▸ The task
The answer must consist of every line in the data below that holds the word "columns".

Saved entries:
• • • • • • •
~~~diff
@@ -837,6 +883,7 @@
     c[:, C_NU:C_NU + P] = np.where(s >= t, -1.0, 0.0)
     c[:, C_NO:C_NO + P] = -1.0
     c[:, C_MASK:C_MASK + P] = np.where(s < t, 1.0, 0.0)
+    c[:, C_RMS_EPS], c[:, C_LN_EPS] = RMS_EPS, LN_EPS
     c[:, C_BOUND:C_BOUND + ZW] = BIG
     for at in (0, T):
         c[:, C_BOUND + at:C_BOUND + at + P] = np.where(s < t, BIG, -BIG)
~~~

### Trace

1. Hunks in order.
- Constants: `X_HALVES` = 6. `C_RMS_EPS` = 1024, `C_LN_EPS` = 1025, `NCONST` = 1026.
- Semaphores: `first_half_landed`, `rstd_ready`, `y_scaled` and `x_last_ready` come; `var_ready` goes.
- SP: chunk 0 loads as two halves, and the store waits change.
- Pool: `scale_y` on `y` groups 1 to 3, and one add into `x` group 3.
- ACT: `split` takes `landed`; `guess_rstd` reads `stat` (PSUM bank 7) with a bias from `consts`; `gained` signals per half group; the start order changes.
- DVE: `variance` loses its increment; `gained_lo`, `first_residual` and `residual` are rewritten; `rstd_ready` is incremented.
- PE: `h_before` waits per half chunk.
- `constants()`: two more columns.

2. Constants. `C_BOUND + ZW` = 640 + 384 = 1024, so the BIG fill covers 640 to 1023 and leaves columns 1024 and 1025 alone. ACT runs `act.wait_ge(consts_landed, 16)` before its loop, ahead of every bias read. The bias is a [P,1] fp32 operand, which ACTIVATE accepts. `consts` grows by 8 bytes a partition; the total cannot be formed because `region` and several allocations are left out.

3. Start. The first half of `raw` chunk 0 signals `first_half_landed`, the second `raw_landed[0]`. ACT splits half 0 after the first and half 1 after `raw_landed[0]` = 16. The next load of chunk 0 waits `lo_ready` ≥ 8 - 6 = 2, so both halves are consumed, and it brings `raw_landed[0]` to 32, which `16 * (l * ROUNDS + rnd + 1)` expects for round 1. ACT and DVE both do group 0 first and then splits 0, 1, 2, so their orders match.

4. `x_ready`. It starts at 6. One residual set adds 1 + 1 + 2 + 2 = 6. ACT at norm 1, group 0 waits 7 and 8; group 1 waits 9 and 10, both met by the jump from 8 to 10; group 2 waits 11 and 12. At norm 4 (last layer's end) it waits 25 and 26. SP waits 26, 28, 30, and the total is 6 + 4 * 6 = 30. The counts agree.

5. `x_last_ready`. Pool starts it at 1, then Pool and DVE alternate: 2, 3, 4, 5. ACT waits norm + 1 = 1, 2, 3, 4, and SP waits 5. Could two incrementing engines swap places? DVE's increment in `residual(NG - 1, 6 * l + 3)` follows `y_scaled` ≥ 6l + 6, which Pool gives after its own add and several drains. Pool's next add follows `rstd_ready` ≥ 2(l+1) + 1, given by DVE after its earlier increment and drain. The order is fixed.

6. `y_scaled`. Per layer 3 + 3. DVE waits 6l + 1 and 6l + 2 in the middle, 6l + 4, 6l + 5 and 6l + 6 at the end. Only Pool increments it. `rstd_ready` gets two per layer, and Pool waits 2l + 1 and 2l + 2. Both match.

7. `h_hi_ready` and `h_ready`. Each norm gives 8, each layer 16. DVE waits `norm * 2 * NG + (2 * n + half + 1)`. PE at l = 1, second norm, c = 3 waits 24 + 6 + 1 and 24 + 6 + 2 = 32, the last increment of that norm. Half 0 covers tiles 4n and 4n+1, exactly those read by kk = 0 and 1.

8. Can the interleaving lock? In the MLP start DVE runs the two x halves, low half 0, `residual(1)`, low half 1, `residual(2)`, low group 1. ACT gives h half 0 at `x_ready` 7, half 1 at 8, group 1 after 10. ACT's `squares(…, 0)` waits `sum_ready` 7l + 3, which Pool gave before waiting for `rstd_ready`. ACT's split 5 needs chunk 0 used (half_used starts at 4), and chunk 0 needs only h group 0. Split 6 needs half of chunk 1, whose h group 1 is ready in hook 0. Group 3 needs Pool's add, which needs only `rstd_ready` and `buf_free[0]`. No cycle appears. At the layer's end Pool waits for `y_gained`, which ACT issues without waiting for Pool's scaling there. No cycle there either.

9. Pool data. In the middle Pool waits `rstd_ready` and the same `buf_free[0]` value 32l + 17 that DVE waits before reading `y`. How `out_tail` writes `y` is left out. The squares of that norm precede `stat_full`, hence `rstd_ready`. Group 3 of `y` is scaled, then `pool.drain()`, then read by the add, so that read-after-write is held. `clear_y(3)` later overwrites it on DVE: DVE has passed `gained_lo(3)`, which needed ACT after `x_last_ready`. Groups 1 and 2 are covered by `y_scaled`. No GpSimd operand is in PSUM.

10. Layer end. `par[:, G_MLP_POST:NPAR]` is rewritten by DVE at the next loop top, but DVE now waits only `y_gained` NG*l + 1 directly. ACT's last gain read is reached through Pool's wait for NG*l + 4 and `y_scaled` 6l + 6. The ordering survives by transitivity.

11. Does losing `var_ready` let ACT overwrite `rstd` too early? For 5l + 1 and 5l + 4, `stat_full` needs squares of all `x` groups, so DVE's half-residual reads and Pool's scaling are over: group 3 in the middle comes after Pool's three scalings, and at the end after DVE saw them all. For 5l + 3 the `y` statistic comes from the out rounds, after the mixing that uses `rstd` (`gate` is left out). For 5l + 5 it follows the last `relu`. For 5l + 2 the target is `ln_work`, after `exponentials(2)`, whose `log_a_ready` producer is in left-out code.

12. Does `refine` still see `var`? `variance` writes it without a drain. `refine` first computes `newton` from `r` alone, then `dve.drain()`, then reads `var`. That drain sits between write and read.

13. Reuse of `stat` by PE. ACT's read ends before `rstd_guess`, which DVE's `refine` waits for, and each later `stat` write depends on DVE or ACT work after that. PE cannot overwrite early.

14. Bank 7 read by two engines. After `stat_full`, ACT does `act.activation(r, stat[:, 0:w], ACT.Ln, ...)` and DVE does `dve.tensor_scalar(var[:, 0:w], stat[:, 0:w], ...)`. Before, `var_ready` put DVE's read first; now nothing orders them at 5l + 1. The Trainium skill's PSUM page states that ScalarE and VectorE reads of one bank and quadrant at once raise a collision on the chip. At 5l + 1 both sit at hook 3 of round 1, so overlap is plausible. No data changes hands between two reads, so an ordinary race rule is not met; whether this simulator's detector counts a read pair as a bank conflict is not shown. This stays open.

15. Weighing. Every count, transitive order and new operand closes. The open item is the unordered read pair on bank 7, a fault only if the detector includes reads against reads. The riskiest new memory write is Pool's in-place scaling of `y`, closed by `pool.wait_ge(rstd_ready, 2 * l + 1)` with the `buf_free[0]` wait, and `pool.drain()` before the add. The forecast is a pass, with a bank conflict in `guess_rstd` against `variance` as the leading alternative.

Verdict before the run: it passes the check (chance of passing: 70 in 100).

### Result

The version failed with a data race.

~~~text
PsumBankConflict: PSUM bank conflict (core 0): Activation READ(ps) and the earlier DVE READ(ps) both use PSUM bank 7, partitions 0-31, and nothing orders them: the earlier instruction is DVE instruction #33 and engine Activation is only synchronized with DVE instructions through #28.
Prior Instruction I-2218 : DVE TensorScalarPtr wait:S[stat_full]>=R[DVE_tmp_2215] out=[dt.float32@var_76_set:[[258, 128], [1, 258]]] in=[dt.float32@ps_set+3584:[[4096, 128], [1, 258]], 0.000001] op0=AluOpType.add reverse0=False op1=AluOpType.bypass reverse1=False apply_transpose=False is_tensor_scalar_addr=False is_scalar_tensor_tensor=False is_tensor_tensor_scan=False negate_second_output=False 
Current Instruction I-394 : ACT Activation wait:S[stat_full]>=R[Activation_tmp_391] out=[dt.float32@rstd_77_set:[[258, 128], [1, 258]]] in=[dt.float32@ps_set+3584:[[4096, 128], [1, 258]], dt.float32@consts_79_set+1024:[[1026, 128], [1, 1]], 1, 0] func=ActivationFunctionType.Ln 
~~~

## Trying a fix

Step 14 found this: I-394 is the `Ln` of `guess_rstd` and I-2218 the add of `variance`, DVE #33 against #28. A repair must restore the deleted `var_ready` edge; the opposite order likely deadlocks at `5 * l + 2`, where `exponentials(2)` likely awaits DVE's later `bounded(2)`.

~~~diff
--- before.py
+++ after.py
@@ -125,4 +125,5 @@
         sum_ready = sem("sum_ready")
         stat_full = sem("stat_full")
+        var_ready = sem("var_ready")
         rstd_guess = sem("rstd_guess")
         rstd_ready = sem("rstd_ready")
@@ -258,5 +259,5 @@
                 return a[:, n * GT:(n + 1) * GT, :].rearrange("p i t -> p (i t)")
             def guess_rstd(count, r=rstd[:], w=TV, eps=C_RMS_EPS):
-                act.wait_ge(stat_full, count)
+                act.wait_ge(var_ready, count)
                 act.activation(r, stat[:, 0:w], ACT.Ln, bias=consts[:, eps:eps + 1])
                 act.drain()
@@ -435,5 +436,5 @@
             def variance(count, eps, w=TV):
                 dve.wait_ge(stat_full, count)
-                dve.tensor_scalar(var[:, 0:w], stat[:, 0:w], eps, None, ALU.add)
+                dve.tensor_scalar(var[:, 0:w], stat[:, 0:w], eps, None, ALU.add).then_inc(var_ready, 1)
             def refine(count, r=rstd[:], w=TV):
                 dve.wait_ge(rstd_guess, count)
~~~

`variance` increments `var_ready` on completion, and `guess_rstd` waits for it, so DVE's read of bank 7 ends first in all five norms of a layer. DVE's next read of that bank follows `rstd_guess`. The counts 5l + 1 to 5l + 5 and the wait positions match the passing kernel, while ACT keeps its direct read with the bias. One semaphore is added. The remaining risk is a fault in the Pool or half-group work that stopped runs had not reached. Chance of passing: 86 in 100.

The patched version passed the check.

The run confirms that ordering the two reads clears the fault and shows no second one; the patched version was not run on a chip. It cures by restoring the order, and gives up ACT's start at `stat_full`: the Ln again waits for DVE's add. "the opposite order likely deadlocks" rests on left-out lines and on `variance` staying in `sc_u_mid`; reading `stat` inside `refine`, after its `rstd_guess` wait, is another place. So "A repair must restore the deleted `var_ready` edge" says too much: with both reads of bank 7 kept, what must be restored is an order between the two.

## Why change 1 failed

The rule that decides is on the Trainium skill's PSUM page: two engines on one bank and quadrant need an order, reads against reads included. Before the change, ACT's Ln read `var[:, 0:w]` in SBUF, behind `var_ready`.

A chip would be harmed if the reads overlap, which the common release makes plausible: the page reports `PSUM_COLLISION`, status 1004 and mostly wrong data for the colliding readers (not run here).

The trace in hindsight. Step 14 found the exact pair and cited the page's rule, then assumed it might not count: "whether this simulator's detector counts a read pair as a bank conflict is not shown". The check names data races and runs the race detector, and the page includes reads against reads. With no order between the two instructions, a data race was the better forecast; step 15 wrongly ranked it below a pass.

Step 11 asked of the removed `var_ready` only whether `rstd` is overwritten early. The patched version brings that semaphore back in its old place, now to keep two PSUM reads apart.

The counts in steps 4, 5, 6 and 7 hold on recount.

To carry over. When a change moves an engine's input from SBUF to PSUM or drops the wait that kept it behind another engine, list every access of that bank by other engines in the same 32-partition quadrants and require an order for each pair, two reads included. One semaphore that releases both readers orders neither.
• • • • • • •
▸ Written response
- `constants()`: two more columns.
2. Constants. `C_BOUND + ZW` = 640 + 384 = 1024, so the BIG fill covers 640 to 1023 and leaves columns 1024 and 1025 alone. ACT runs `act.wait_ge(consts_landed, 16)` before its loop, ahead of every bias read. The bias is a [P,1] fp32 operand, which ACTIVATE accepts. `consts` grows by 8 bytes a partition; the total cannot be formed because `region` and several allocations are left out.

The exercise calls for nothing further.